## Task to carry out
Below are some records; quote exactly the lines from the one that contains "resid_side needs five" through the one that contains "The patched version passed the check.", inclusive, and no others.

## Data records
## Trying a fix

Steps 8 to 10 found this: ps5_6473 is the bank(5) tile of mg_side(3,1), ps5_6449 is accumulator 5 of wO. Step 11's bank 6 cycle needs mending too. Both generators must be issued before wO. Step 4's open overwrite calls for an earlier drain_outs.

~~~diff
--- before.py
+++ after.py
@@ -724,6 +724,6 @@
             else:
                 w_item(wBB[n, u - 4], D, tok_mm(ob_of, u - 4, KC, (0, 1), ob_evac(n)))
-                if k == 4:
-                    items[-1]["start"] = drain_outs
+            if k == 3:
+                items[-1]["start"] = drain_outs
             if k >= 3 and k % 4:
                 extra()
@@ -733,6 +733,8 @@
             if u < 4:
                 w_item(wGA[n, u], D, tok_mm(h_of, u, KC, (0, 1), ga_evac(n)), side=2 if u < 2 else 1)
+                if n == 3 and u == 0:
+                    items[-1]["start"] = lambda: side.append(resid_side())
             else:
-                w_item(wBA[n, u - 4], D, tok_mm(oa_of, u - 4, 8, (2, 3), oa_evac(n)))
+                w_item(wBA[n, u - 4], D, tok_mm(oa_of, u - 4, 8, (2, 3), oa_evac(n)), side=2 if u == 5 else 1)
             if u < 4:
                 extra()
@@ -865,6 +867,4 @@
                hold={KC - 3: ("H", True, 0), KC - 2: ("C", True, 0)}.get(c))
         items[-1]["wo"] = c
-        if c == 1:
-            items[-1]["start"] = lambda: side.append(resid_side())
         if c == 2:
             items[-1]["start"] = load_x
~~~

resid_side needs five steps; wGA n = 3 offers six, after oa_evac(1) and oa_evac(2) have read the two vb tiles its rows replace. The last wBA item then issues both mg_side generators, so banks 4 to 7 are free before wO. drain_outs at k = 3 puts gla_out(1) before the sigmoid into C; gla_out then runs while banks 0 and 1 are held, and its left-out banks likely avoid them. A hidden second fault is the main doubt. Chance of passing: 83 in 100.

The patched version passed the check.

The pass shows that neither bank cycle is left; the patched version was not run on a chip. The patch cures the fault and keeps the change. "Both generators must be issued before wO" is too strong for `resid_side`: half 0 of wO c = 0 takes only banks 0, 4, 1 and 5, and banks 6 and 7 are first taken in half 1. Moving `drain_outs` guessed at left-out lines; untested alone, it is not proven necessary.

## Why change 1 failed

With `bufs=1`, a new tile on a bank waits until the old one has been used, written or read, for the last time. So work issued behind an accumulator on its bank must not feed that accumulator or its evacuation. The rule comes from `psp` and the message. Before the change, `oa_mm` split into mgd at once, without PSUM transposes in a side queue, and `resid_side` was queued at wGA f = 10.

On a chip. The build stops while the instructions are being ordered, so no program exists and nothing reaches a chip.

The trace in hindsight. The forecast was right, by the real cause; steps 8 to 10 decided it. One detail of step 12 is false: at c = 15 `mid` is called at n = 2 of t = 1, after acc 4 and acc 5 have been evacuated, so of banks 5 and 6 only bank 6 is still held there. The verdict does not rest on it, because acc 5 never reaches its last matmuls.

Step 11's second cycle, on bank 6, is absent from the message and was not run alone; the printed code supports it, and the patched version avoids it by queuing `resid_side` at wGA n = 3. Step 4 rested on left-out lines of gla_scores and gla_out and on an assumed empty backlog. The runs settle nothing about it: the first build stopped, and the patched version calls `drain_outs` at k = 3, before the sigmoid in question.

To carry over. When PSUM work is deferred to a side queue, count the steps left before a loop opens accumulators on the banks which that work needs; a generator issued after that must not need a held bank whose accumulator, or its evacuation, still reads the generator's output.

## Result for this task
resid_side needs five steps; wGA n = 3 offers six, after oa_evac(1) and oa_evac(2) have read the two vb tiles its rows replace. The last wBA item then issues both mg_side generators, so banks 4 to 7 are free before wO. drain_outs at k = 3 puts gla_out(1) before the sigmoid into C; gla_out then runs while banks 0 and 1 are held, and its left-out banks likely avoid them. A hidden second fault is the main doubt. Chance of passing: 83 in 100.

The patched version passed the check.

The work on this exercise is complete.